[Items from a dataset]

● ● ● ● ● ● ●

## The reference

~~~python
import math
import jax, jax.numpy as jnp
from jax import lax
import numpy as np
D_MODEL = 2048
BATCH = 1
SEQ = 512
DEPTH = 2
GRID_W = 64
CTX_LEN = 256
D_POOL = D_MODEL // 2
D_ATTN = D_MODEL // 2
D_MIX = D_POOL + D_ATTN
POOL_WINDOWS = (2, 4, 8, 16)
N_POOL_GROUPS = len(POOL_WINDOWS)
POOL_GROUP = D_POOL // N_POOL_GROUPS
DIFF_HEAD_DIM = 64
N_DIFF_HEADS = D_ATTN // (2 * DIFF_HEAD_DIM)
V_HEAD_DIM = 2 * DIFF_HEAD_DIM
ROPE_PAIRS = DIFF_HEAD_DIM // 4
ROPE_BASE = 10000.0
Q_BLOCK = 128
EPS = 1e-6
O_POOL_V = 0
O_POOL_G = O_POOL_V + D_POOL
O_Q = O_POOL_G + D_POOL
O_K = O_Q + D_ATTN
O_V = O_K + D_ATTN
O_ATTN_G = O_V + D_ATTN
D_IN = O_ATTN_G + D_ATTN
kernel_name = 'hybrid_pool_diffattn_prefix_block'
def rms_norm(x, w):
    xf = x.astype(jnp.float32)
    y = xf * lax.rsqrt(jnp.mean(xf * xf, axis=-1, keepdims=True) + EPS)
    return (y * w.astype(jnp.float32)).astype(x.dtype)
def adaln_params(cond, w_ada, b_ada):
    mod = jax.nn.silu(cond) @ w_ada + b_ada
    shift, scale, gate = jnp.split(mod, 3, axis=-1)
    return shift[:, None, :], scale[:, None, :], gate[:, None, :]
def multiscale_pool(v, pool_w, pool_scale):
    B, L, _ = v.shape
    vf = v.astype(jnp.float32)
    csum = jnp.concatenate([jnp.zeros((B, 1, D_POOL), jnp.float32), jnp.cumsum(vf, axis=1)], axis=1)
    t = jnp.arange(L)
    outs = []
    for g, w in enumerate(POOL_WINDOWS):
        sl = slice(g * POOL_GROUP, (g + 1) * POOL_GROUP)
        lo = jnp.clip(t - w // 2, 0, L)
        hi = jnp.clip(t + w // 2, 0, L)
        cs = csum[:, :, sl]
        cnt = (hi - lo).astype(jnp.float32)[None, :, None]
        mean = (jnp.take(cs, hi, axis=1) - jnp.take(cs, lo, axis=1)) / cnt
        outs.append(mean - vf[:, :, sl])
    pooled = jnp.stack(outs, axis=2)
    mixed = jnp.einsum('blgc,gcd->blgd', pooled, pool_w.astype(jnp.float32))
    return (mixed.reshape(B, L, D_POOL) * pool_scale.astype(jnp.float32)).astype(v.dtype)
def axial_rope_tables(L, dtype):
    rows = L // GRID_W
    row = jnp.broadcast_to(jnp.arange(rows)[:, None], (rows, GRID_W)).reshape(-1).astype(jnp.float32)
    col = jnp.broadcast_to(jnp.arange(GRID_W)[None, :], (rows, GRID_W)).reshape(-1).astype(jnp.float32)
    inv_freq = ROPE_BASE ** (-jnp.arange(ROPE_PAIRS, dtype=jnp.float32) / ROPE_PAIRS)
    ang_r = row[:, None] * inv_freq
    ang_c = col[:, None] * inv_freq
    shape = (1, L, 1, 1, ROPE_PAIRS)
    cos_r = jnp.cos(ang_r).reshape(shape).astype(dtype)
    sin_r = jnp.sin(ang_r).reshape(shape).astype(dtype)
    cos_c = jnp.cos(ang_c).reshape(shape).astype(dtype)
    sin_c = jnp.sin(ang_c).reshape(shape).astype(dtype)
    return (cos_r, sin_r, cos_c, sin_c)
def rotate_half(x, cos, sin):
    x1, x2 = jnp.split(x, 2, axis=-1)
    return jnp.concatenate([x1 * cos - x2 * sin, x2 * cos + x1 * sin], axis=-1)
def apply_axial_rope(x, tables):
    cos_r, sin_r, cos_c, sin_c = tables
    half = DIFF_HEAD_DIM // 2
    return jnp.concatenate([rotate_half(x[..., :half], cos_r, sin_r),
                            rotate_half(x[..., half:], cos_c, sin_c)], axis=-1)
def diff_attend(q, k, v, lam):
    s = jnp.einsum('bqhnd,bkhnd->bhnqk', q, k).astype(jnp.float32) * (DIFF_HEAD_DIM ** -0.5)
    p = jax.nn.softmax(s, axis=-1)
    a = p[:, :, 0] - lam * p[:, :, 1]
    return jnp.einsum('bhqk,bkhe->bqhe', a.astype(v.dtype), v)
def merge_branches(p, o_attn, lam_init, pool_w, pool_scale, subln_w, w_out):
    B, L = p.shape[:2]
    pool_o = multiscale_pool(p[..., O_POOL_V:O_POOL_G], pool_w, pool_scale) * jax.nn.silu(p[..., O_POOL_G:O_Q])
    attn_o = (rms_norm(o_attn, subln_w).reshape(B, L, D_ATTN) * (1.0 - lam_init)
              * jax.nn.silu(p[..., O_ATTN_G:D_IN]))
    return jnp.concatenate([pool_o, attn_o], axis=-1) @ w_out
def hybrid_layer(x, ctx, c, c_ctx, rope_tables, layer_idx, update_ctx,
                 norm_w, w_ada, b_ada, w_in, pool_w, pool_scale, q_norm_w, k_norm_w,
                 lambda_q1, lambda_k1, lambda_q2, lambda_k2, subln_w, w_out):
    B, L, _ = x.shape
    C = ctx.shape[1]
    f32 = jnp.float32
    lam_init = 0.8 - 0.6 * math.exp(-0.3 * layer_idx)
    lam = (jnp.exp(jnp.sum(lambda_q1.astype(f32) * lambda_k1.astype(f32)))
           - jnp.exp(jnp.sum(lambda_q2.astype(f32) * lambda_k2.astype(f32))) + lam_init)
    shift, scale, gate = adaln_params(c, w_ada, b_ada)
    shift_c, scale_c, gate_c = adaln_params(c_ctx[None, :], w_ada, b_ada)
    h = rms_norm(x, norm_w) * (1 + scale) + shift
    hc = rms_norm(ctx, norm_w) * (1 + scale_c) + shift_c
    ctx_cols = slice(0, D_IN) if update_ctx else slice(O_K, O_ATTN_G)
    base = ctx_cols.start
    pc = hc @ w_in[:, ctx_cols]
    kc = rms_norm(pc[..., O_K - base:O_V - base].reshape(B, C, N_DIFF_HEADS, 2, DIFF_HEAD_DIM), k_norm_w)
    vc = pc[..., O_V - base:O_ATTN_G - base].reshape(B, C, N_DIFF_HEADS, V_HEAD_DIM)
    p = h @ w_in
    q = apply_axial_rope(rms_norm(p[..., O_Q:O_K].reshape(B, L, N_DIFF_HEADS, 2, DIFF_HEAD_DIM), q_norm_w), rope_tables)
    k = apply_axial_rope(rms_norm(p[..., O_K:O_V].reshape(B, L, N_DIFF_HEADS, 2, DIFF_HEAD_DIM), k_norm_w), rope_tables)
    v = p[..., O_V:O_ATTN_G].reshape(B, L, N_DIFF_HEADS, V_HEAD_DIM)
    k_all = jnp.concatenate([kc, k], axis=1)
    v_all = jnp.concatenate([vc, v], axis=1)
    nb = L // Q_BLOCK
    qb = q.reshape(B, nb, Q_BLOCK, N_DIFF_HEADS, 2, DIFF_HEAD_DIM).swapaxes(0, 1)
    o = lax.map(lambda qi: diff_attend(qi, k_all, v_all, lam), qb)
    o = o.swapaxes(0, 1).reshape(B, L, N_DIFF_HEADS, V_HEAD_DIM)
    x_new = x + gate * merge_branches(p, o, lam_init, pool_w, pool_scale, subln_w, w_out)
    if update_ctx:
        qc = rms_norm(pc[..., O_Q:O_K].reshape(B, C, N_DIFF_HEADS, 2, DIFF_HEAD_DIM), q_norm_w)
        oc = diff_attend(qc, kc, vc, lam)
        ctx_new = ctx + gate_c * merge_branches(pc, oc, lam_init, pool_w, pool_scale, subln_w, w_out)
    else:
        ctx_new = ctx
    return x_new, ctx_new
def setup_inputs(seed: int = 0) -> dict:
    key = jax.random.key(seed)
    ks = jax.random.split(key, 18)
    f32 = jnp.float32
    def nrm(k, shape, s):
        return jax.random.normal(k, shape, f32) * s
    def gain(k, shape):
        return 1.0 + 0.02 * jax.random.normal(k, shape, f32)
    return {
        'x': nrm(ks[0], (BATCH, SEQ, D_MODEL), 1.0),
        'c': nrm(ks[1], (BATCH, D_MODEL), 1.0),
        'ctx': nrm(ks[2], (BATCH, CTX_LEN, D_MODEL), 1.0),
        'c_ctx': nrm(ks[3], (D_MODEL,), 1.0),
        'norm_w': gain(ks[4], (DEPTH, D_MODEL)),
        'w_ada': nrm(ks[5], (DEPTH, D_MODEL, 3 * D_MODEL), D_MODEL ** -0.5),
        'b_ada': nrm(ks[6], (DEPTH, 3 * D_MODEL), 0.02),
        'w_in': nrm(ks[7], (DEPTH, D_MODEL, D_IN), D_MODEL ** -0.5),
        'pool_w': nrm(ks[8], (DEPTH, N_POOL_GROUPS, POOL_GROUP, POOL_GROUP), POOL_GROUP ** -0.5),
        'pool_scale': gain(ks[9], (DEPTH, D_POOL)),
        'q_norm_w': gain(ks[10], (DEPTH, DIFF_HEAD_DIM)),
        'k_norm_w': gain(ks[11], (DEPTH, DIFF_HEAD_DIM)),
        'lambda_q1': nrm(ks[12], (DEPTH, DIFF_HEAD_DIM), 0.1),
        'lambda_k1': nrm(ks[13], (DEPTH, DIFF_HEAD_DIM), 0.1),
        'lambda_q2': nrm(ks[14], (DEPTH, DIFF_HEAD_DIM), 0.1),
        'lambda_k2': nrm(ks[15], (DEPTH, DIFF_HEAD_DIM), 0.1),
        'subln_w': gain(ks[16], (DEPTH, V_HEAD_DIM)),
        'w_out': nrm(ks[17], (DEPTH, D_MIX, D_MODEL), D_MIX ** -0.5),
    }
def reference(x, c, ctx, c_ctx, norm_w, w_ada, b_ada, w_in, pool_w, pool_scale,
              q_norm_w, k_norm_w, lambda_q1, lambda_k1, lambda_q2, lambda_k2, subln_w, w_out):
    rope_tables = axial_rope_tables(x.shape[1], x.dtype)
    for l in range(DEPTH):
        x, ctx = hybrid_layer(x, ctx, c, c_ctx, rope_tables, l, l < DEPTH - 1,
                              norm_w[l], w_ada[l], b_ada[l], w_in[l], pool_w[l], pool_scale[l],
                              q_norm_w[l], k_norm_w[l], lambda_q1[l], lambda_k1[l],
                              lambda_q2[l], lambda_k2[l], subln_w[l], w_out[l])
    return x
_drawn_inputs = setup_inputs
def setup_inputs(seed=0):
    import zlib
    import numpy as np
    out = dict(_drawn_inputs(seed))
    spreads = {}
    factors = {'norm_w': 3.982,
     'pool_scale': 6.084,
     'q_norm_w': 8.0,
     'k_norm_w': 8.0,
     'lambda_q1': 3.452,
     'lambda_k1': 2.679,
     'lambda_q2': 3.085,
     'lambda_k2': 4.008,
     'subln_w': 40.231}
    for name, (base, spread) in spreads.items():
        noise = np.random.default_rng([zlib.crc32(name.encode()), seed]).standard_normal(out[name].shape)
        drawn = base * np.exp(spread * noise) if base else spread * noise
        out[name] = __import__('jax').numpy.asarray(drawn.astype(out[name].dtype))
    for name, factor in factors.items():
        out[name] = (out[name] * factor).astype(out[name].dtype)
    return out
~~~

● ● ● ● ● ● ●

Starting from the line containing "out[name] = (out[name]", repeat each line through the end of the entries, exactly.

        out[name] = (out[name] * factor).astype(out[name].dtype)
    return out
~~~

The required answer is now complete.